## TASK TO COMPLETE
Your job with the data below is to output exactly the lines from the one holding "## Change 5, on top of change 4" down to the one holding "The change moves", both included, and no others.

Collected data
Segment Open

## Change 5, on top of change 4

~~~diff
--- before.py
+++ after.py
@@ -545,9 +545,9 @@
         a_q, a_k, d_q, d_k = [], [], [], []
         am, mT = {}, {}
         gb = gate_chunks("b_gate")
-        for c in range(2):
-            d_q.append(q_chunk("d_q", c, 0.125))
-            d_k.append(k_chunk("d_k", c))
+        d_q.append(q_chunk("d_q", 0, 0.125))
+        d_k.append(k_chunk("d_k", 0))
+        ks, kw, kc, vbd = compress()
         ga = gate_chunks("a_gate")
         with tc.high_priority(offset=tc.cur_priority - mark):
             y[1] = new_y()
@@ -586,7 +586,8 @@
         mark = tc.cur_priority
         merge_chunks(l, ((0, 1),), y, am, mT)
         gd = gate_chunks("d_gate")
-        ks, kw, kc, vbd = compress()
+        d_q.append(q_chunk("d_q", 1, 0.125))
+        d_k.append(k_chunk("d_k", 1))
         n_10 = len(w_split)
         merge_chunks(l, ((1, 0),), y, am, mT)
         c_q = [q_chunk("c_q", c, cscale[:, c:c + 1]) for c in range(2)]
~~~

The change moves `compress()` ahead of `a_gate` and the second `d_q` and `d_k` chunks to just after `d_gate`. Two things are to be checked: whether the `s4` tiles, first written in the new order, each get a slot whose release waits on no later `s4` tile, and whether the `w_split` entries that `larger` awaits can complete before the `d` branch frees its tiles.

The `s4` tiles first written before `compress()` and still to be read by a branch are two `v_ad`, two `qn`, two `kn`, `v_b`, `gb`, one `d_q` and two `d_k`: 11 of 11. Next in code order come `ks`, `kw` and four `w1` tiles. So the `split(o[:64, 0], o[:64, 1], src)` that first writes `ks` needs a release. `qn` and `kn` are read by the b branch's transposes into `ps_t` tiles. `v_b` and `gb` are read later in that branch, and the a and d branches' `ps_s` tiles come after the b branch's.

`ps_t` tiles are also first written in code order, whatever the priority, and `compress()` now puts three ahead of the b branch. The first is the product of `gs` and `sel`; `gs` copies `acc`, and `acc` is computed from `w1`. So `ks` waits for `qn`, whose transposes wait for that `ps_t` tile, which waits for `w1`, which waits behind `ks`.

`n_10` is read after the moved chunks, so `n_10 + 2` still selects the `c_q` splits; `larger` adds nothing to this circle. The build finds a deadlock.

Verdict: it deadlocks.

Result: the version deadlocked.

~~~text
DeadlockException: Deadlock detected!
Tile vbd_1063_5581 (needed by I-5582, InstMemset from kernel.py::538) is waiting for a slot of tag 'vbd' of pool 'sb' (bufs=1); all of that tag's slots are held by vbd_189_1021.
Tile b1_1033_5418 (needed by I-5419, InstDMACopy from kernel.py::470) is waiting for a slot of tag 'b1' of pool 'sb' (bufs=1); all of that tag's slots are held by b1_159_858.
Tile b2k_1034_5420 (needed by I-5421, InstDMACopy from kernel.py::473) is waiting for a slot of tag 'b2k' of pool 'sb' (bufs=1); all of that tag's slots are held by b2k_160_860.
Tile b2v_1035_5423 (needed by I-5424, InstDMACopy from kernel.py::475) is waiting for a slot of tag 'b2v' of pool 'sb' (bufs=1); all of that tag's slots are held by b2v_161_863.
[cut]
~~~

Segment Closed
Segment Open

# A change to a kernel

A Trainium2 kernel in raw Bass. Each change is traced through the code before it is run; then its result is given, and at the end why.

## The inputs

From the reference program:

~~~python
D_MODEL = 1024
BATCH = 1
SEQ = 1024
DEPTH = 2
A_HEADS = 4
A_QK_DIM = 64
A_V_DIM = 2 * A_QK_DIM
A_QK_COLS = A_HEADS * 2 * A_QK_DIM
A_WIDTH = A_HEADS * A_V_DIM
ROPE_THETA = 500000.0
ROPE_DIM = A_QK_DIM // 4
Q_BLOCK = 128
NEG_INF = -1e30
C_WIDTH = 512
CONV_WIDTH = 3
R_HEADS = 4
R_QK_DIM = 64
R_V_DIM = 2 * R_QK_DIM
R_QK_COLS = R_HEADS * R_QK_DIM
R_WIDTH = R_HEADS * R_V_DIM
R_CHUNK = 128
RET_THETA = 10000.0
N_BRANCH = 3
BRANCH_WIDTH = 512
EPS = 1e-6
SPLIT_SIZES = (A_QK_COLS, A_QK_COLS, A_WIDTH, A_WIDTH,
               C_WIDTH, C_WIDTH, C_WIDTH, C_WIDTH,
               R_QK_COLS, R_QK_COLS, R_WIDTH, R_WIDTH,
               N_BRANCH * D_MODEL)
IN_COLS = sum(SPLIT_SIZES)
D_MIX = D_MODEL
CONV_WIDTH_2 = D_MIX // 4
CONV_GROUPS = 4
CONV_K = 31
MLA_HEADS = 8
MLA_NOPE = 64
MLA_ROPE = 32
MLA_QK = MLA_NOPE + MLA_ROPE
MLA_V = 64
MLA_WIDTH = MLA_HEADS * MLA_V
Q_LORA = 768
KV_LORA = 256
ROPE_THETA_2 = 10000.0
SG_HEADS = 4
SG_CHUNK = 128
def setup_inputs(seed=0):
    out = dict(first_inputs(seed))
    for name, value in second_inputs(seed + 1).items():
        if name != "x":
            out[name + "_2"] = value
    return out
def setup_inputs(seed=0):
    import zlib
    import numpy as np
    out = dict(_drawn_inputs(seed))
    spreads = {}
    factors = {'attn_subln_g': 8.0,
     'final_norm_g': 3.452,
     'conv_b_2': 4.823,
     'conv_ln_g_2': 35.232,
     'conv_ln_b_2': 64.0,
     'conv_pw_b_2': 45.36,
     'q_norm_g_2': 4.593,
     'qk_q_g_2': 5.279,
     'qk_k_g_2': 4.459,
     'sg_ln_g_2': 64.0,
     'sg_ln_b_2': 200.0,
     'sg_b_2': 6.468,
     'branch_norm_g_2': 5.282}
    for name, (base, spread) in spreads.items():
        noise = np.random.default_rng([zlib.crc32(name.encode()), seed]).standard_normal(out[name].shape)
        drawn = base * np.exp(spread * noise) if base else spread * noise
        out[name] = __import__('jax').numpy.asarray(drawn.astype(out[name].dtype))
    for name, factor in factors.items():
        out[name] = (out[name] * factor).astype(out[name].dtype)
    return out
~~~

Segment Closed

## RESULT
## Change 5, on top of change 4

~~~diff
--- before.py
+++ after.py
@@ -545,9 +545,9 @@
         a_q, a_k, d_q, d_k = [], [], [], []
         am, mT = {}, {}
         gb = gate_chunks("b_gate")
-        for c in range(2):
-            d_q.append(q_chunk("d_q", c, 0.125))
-            d_k.append(k_chunk("d_k", c))
+        d_q.append(q_chunk("d_q", 0, 0.125))
+        d_k.append(k_chunk("d_k", 0))
+        ks, kw, kc, vbd = compress()
         ga = gate_chunks("a_gate")
         with tc.high_priority(offset=tc.cur_priority - mark):
             y[1] = new_y()
@@ -586,7 +586,8 @@
         mark = tc.cur_priority
         merge_chunks(l, ((0, 1),), y, am, mT)
         gd = gate_chunks("d_gate")
-        ks, kw, kc, vbd = compress()
+        d_q.append(q_chunk("d_q", 1, 0.125))
+        d_k.append(k_chunk("d_k", 1))
         n_10 = len(w_split)
         merge_chunks(l, ((1, 0),), y, am, mT)
         c_q = [q_chunk("c_q", c, cscale[:, c:c + 1]) for c in range(2)]
~~~

The change moves `compress()` ahead of `a_gate` and the second `d_q` and `d_k` chunks to just after `d_gate`. Two things are to be checked: whether the `s4` tiles, first written in the new order, each get a slot whose release waits on no later `s4` tile, and whether the `w_split` entries that `larger` awaits can complete before the `d` branch frees its tiles.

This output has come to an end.